Task directions:
Search term "their": work out how many lines of the data below contain it, and answer with that number alone.

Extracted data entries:
-*-*-

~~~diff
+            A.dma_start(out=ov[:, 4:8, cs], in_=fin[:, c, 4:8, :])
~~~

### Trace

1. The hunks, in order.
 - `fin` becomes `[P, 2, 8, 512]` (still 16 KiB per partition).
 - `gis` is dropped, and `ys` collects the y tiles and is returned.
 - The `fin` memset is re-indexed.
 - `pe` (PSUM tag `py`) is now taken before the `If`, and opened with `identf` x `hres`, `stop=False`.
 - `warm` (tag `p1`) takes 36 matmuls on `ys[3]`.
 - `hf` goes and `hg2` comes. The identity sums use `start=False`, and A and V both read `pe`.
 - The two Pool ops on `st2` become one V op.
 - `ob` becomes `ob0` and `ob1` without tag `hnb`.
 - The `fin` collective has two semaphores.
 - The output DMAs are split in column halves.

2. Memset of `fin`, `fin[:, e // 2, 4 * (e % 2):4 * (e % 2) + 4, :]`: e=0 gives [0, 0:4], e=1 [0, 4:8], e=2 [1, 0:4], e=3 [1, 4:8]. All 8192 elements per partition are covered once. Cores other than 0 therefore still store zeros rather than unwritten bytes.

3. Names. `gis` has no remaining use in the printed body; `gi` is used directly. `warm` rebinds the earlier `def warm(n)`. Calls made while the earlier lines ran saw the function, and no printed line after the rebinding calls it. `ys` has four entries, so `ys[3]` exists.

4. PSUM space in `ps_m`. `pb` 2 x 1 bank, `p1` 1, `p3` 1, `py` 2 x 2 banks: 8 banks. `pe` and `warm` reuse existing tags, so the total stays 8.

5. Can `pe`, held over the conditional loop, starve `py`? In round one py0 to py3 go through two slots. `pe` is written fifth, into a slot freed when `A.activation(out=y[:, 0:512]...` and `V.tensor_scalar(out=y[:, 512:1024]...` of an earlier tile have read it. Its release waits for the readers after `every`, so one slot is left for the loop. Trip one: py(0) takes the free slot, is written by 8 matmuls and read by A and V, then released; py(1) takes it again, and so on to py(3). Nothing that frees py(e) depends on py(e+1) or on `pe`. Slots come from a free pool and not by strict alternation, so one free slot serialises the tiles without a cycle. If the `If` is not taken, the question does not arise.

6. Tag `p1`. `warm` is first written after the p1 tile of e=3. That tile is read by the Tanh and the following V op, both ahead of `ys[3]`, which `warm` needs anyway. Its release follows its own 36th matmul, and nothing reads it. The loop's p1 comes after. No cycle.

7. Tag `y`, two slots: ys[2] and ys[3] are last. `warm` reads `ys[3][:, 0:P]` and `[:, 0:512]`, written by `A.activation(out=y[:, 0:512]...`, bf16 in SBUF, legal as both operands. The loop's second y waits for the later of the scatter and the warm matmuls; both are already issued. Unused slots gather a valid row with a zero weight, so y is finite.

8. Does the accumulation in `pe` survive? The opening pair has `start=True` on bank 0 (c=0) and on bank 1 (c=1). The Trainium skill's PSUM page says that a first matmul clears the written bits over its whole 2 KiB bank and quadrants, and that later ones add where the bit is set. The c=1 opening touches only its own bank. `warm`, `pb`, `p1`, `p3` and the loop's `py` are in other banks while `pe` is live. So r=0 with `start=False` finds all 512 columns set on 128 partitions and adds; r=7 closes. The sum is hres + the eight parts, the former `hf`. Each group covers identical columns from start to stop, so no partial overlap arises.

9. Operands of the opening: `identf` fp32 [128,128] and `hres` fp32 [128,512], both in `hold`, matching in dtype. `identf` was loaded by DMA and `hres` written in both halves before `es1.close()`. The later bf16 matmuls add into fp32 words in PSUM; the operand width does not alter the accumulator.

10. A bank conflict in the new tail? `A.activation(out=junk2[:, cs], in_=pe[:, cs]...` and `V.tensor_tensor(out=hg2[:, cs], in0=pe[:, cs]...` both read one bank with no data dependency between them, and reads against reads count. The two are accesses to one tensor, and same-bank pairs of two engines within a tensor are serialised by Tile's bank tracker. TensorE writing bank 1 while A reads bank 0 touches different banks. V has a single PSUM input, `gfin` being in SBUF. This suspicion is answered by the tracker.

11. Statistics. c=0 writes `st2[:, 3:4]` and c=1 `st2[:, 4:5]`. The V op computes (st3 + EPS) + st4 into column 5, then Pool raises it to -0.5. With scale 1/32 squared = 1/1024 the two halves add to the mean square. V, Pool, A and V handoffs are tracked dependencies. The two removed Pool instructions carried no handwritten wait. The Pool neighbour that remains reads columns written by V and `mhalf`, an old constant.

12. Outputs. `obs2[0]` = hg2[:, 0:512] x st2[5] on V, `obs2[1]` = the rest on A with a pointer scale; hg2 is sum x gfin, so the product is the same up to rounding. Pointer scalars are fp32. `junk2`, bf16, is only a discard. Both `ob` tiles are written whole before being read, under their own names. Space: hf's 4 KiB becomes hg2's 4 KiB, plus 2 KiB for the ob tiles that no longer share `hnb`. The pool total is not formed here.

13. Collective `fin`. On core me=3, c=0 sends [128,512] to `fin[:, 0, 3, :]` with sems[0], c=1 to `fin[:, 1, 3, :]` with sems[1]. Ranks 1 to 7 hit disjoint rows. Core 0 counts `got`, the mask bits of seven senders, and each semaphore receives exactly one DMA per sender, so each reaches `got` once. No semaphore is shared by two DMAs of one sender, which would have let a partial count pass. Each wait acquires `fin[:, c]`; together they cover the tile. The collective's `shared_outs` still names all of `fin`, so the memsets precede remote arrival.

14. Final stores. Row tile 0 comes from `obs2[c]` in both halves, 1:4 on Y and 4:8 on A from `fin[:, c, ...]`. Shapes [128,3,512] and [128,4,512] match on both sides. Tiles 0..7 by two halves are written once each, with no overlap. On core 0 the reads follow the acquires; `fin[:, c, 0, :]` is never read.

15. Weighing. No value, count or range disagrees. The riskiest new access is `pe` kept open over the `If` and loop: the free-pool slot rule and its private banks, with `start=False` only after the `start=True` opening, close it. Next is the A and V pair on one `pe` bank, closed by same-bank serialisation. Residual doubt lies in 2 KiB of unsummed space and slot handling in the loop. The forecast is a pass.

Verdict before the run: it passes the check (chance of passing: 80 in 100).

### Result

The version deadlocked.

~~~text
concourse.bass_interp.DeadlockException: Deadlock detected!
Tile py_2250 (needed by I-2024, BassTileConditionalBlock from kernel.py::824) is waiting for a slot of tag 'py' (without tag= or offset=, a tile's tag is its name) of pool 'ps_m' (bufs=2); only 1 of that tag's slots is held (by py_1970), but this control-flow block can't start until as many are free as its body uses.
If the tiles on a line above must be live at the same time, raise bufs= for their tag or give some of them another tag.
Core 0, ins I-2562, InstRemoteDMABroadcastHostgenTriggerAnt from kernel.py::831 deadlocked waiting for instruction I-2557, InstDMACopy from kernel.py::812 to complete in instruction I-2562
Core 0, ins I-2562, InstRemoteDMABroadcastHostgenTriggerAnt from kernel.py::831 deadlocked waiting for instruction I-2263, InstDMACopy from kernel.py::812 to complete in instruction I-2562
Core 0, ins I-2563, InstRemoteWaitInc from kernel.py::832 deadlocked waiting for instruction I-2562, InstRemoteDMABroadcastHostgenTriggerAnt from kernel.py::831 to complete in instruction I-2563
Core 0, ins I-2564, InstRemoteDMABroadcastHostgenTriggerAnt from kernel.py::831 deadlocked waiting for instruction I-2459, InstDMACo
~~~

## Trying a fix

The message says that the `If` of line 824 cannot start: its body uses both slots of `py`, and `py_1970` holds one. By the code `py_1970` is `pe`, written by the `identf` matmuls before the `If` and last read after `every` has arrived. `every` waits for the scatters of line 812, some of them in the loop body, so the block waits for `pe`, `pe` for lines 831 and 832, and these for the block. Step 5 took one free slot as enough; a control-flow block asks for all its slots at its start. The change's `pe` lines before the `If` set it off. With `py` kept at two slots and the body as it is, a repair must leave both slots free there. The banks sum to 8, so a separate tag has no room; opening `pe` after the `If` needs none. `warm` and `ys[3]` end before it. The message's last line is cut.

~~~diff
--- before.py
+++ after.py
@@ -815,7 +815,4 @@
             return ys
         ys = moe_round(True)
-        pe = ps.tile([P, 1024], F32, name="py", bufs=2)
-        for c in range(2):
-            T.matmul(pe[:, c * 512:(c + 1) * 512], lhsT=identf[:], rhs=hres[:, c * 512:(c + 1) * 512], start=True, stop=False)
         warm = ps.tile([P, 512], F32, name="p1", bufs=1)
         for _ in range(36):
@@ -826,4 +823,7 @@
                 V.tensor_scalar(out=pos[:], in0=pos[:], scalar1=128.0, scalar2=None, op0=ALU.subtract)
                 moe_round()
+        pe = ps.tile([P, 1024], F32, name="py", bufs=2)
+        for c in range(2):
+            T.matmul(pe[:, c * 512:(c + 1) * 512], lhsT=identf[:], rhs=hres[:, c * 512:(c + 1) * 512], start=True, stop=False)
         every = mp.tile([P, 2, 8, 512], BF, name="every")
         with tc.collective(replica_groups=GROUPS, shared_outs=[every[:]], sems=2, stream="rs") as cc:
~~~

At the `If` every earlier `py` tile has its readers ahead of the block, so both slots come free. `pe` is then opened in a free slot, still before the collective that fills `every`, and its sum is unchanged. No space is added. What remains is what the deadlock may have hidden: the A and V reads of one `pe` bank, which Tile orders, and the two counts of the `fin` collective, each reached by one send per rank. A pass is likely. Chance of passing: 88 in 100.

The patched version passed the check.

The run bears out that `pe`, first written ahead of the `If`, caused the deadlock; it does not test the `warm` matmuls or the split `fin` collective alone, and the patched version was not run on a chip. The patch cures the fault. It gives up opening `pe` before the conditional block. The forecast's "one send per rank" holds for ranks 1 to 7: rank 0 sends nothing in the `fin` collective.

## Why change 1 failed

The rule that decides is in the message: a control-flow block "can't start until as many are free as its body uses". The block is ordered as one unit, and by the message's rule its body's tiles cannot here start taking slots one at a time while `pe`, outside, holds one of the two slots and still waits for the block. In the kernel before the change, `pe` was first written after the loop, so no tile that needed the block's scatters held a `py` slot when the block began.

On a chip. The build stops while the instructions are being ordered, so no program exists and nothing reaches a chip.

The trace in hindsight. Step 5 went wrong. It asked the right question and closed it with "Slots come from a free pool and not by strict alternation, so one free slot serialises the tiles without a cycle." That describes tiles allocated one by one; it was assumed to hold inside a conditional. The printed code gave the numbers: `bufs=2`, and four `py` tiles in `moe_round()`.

-*-*-

Response to this task:
2